▶ **Task description**: Using the exact wording, repeat every line of the material.

..........

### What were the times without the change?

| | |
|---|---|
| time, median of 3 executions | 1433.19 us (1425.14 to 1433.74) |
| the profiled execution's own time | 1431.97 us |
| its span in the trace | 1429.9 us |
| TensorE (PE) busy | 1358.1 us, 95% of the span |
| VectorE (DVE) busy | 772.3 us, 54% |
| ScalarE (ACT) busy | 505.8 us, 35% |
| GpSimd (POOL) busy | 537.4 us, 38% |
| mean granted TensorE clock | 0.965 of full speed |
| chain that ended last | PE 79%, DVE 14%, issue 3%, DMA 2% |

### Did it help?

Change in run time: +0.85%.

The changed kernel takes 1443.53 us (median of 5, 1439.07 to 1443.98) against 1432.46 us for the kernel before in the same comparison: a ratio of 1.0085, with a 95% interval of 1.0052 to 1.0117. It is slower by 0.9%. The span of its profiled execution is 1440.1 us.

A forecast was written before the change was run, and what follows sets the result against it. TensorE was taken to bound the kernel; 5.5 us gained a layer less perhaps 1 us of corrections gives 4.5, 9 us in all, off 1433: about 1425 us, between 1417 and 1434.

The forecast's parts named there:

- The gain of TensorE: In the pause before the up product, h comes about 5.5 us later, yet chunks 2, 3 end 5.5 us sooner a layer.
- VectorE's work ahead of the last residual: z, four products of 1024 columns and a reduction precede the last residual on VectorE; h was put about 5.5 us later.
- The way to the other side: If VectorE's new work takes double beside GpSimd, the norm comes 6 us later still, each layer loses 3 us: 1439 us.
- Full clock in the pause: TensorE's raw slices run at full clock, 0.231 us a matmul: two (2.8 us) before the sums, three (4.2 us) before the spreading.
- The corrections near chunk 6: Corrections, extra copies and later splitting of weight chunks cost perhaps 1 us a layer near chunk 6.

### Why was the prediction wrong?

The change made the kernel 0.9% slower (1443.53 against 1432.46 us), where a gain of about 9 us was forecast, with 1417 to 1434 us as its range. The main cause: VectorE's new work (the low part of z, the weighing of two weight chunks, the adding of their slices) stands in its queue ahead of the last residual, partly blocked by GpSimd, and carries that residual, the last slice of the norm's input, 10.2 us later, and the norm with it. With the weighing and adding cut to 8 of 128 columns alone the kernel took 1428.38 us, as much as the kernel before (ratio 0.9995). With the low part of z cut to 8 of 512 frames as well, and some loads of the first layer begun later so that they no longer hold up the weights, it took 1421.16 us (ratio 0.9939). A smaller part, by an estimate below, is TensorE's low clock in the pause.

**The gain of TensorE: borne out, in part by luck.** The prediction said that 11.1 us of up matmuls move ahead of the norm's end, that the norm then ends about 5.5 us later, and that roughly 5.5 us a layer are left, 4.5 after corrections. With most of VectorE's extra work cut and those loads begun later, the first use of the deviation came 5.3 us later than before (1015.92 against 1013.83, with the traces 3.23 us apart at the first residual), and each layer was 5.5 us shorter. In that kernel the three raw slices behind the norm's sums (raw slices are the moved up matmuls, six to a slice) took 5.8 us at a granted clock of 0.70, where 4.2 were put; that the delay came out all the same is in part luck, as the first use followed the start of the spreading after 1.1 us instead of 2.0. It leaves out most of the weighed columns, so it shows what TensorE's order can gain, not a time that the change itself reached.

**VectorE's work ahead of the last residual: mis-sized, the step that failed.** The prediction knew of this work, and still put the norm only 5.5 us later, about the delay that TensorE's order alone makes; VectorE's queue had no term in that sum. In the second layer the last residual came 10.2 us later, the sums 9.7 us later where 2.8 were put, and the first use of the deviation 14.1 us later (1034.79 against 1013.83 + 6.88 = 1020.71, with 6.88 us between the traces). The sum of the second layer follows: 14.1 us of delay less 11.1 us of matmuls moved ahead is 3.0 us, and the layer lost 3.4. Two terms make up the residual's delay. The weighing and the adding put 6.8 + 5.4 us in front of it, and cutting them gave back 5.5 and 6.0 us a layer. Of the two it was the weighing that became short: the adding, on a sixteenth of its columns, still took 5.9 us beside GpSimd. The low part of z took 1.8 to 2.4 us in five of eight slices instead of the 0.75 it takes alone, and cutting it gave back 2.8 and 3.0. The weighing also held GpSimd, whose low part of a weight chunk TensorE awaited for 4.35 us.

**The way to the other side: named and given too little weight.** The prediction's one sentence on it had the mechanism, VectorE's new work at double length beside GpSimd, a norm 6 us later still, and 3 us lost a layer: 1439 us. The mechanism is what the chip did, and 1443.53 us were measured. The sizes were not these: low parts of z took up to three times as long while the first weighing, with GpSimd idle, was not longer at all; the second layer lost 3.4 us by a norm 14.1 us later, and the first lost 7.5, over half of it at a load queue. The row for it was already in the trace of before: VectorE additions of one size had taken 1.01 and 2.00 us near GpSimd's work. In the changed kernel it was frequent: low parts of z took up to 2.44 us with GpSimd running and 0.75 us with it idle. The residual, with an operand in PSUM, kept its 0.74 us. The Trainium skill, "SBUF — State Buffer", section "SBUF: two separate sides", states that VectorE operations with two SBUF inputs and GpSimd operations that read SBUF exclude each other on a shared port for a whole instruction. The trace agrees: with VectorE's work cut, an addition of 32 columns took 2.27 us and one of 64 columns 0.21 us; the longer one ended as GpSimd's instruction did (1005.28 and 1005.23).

..........

▶ **Solution for this exercise**:
### What were the times without the change?

| | |
|---|---|
| time, median of 3 executions | 1433.19 us (1425.14 to 1433.74) |
| the profiled execution's own time | 1431.97 us |
| its span in the trace | 1429.9 us |
| TensorE (PE) busy | 1358.1 us, 95% of the span |
| VectorE (DVE) busy | 772.3 us, 54% |
| ScalarE (ACT) busy | 505.8 us, 35% |
| GpSimd (POOL) busy | 537.4 us, 38% |
| mean granted TensorE clock | 0.965 of full speed |
| chain that ended last | PE 79%, DVE 14%, issue 3%, DMA 2% |

### Did it help?

Change in run time: +0.85%.

The changed kernel takes 1443.53 us (median of 5, 1439.07 to 1443.98) against 1432.46 us for the kernel before in the same comparison: a ratio of 1.0085, with a 95% interval of 1.0052 to 1.0117. It is slower by 0.9%. The span of its profiled execution is 1440.1 us.

A forecast was written before the change was run, and what follows sets the result against it. TensorE was taken to bound the kernel; 5.5 us gained a layer less perhaps 1 us of corrections gives 4.5, 9 us in all, off 1433: about 1425 us, between 1417 and 1434.

The forecast's parts named there:

- The gain of TensorE: In the pause before the up product, h comes about 5.5 us later, yet chunks 2, 3 end 5.5 us sooner a layer.
- VectorE's work ahead of the last residual: z, four products of 1024 columns and a reduction precede the last residual on VectorE; h was put about 5.5 us later.
- The way to the other side: If VectorE's new work takes double beside GpSimd, the norm comes 6 us later still, each layer loses 3 us: 1439 us.
- Full clock in the pause: TensorE's raw slices run at full clock, 0.231 us a matmul: two (2.8 us) before the sums, three (4.2 us) before the spreading.
- The corrections near chunk 6: Corrections, extra copies and later splitting of weight chunks cost perhaps 1 us a layer near chunk 6.

### Why was the prediction wrong?

The change made the kernel 0.9% slower (1443.53 against 1432.46 us), where a gain of about 9 us was forecast, with 1417 to 1434 us as its range. The main cause: VectorE's new work (the low part of z, the weighing of two weight chunks, the adding of their slices) stands in its queue ahead of the last residual, partly blocked by GpSimd, and carries that residual, the last slice of the norm's input, 10.2 us later, and the norm with it. With the weighing and adding cut to 8 of 128 columns alone the kernel took 1428.38 us, as much as the kernel before (ratio 0.9995). With the low part of z cut to 8 of 512 frames as well, and some loads of the first layer begun later so that they no longer hold up the weights, it took 1421.16 us (ratio 0.9939). A smaller part, by an estimate below, is TensorE's low clock in the pause.

**The gain of TensorE: borne out, in part by luck.** The prediction said that 11.1 us of up matmuls move ahead of the norm's end, that the norm then ends about 5.5 us later, and that roughly 5.5 us a layer are left, 4.5 after corrections. With most of VectorE's extra work cut and those loads begun later, the first use of the deviation came 5.3 us later than before (1015.92 against 1013.83, with the traces 3.23 us apart at the first residual), and each layer was 5.5 us shorter. In that kernel the three raw slices behind the norm's sums (raw slices are the moved up matmuls, six to a slice) took 5.8 us at a granted clock of 0.70, where 4.2 were put; that the delay came out all the same is in part luck, as the first use followed the start of the spreading after 1.1 us instead of 2.0. It leaves out most of the weighed columns, so it shows what TensorE's order can gain, not a time that the change itself reached.

**VectorE's work ahead of the last residual: mis-sized, the step that failed.** The prediction knew of this work, and still put the norm only 5.5 us later, about the delay that TensorE's order alone makes; VectorE's queue had no term in that sum. In the second layer the last residual came 10.2 us later, the sums 9.7 us later where 2.8 were put, and the first use of the deviation 14.1 us later (1034.79 against 1013.83 + 6.88 = 1020.71, with 6.88 us between the traces). The sum of the second layer follows: 14.1 us of delay less 11.1 us of matmuls moved ahead is 3.0 us, and the layer lost 3.4. Two terms make up the residual's delay. The weighing and the adding put 6.8 + 5.4 us in front of it, and cutting them gave back 5.5 and 6.0 us a layer. Of the two it was the weighing that became short: the adding, on a sixteenth of its columns, still took 5.9 us beside GpSimd. The low part of z took 1.8 to 2.4 us in five of eight slices instead of the 0.75 it takes alone, and cutting it gave back 2.8 and 3.0. The weighing also held GpSimd, whose low part of a weight chunk TensorE awaited for 4.35 us.

**The way to the other side: named and given too little weight.** The prediction's one sentence on it had the mechanism, VectorE's new work at double length beside GpSimd, a norm 6 us later still, and 3 us lost a layer: 1439 us. The mechanism is what the chip did, and 1443.53 us were measured. The sizes were not these: low parts of z took up to three times as long while the first weighing, with GpSimd idle, was not longer at all; the second layer lost 3.4 us by a norm 14.1 us later, and the first lost 7.5, over half of it at a load queue. The row for it was already in the trace of before: VectorE additions of one size had taken 1.01 and 2.00 us near GpSimd's work. In the changed kernel it was frequent: low parts of z took up to 2.44 us with GpSimd running and 0.75 us with it idle. The residual, with an operand in PSUM, kept its 0.74 us. The Trainium skill, "SBUF — State Buffer", section "SBUF: two separate sides", states that VectorE operations with two SBUF inputs and GpSimd operations that read SBUF exclude each other on a shared port for a whole instruction. The trace agrees: with VectorE's work cut, an addition of 32 columns took 2.27 us and one of 64 columns 0.21 us; the longer one ended as GpSimd's instruction did (1005.28 and 1005.23).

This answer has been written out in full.